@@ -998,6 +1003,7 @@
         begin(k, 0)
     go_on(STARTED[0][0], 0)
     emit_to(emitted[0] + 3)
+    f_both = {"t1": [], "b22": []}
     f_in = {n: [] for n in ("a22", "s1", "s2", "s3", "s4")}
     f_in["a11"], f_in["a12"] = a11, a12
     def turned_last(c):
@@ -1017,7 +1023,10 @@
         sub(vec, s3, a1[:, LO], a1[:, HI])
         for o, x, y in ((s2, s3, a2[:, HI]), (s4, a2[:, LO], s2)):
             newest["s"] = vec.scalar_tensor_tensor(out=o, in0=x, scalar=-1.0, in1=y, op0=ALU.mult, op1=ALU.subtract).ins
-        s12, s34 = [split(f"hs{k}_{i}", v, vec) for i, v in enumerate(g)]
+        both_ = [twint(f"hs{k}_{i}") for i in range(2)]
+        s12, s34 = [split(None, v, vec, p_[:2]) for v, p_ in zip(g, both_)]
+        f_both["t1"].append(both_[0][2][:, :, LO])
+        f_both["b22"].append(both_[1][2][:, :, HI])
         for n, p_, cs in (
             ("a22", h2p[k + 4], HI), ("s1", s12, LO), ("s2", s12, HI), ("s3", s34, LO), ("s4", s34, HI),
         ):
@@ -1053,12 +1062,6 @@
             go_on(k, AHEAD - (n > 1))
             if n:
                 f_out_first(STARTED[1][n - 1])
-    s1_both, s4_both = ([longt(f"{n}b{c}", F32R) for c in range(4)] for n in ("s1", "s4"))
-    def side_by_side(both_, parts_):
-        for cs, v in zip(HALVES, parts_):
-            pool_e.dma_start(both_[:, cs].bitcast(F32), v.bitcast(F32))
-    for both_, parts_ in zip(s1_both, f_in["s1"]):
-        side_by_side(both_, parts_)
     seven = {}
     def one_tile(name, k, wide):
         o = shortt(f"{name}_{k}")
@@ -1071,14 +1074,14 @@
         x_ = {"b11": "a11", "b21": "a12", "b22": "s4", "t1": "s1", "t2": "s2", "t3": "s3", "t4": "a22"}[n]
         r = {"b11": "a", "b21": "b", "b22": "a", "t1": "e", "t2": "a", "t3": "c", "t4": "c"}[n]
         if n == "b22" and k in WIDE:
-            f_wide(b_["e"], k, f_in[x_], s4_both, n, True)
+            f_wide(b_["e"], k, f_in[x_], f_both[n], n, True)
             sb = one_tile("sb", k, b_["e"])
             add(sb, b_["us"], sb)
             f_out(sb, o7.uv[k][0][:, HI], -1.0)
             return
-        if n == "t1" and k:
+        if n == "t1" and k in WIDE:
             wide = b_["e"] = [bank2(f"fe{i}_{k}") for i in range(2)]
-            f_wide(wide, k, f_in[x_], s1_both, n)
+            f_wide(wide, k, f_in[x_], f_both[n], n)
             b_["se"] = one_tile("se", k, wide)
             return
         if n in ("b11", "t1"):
#####
= PROBLEM DESCRIPTION =
An exact copy of every record above is needed. Write it out word for word.

= WRITTEN RESPONSE =
@@ -998,6 +1003,7 @@
         begin(k, 0)
     go_on(STARTED[0][0], 0)
     emit_to(emitted[0] + 3)
+    f_both = {"t1": [], "b22": []}
     f_in = {n: [] for n in ("a22", "s1", "s2", "s3", "s4")}
     f_in["a11"], f_in["a12"] = a11, a12
     def turned_last(c):
@@ -1017,7 +1023,10 @@
         sub(vec, s3, a1[:, LO], a1[:, HI])
         for o, x, y in ((s2, s3, a2[:, HI]), (s4, a2[:, LO], s2)):
             newest["s"] = vec.scalar_tensor_tensor(out=o, in0=x, scalar=-1.0, in1=y, op0=ALU.mult, op1=ALU.subtract).ins
-        s12, s34 = [split(f"hs{k}_{i}", v, vec) for i, v in enumerate(g)]
+        both_ = [twint(f"hs{k}_{i}") for i in range(2)]
+        s12, s34 = [split(None, v, vec, p_[:2]) for v, p_ in zip(g, both_)]
+        f_both["t1"].append(both_[0][2][:, :, LO])
+        f_both["b22"].append(both_[1][2][:, :, HI])
         for n, p_, cs in (
             ("a22", h2p[k + 4], HI), ("s1", s12, LO), ("s2", s12, HI), ("s3", s34, LO), ("s4", s34, HI),
         ):
@@ -1053,12 +1062,6 @@
             go_on(k, AHEAD - (n > 1))
             if n:
                 f_out_first(STARTED[1][n - 1])
-    s1_both, s4_both = ([longt(f"{n}b{c}", F32R) for c in range(4)] for n in ("s1", "s4"))
-    def side_by_side(both_, parts_):
-        for cs, v in zip(HALVES, parts_):
-            pool_e.dma_start(both_[:, cs].bitcast(F32), v.bitcast(F32))
-    for both_, parts_ in zip(s1_both, f_in["s1"]):
-        side_by_side(both_, parts_)
     seven = {}
     def one_tile(name, k, wide):
         o = shortt(f"{name}_{k}")
@@ -1071,14 +1074,14 @@
         x_ = {"b11": "a11", "b21": "a12", "b22": "s4", "t1": "s1", "t2": "s2", "t3": "s3", "t4": "a22"}[n]
         r = {"b11": "a", "b21": "b", "b22": "a", "t1": "e", "t2": "a", "t3": "c", "t4": "c"}[n]
         if n == "b22" and k in WIDE:
-            f_wide(b_["e"], k, f_in[x_], s4_both, n, True)
+            f_wide(b_["e"], k, f_in[x_], f_both[n], n, True)
             sb = one_tile("sb", k, b_["e"])
             add(sb, b_["us"], sb)
             f_out(sb, o7.uv[k][0][:, HI], -1.0)
             return
-        if n == "t1" and k:
+        if n == "t1" and k in WIDE:
             wide = b_["e"] = [bank2(f"fe{i}_{k}") for i in range(2)]
-            f_wide(wide, k, f_in[x_], s1_both, n)
+            f_wide(wide, k, f_in[x_], f_both[n], n)
             b_["se"] = one_tile("se", k, wide)
             return
         if n in ("b11", "t1"):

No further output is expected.